Extracted data entries
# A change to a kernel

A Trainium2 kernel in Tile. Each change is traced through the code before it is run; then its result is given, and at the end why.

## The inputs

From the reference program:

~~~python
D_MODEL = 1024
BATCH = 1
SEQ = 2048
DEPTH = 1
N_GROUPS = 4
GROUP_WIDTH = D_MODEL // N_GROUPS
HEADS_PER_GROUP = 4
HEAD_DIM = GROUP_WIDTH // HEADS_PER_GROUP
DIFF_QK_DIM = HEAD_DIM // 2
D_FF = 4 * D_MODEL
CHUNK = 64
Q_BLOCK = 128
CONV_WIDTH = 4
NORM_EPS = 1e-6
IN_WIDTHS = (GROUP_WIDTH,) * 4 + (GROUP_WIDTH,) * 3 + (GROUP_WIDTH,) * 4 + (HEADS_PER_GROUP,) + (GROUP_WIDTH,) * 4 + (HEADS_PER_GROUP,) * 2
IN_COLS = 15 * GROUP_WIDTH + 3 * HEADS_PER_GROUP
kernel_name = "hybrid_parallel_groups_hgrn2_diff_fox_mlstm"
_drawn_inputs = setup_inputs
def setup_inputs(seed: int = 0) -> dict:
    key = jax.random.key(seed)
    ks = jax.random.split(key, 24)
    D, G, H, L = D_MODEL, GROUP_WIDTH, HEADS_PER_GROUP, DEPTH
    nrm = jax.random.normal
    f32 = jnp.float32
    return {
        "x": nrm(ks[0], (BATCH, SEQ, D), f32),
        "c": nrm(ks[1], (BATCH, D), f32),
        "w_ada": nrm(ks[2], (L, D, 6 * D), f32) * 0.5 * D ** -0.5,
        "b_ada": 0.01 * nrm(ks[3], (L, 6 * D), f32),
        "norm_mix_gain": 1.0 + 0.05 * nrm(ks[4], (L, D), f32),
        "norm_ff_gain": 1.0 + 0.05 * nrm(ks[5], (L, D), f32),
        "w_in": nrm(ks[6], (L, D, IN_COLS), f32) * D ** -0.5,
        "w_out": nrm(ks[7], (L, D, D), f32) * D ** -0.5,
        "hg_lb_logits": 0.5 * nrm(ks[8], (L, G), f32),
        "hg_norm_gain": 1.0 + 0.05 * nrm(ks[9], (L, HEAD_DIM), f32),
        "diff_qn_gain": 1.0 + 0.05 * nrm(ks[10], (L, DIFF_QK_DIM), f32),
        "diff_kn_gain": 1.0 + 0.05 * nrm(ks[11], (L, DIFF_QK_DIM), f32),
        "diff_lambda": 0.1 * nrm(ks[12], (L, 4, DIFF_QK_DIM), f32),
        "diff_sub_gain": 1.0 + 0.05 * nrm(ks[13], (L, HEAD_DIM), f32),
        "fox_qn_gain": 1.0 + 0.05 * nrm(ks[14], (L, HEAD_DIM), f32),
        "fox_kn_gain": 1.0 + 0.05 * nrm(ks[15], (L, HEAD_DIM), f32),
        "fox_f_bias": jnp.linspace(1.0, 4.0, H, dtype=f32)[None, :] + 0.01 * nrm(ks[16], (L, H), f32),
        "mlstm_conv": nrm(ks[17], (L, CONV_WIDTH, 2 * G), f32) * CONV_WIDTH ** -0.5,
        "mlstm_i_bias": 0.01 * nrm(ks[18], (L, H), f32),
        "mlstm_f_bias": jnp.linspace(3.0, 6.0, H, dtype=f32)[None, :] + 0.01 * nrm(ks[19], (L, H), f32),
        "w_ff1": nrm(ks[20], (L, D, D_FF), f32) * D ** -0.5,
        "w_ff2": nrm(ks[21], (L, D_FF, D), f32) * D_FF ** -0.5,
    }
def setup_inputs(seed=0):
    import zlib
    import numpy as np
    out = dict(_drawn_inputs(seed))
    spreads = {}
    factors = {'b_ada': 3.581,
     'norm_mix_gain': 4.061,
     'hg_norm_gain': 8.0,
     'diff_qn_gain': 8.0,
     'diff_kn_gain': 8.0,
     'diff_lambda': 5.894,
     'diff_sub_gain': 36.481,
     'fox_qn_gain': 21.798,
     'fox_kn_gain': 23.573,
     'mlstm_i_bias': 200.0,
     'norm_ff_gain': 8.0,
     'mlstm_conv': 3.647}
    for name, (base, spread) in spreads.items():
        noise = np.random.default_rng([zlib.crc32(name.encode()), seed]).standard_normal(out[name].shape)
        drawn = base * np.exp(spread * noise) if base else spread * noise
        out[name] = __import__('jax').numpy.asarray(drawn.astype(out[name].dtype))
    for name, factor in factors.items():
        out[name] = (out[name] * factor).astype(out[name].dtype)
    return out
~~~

◆ Your instructions: Give the number of lines in the data above that include the word "factors", with no other words.

◆ Solution to the exercise: 2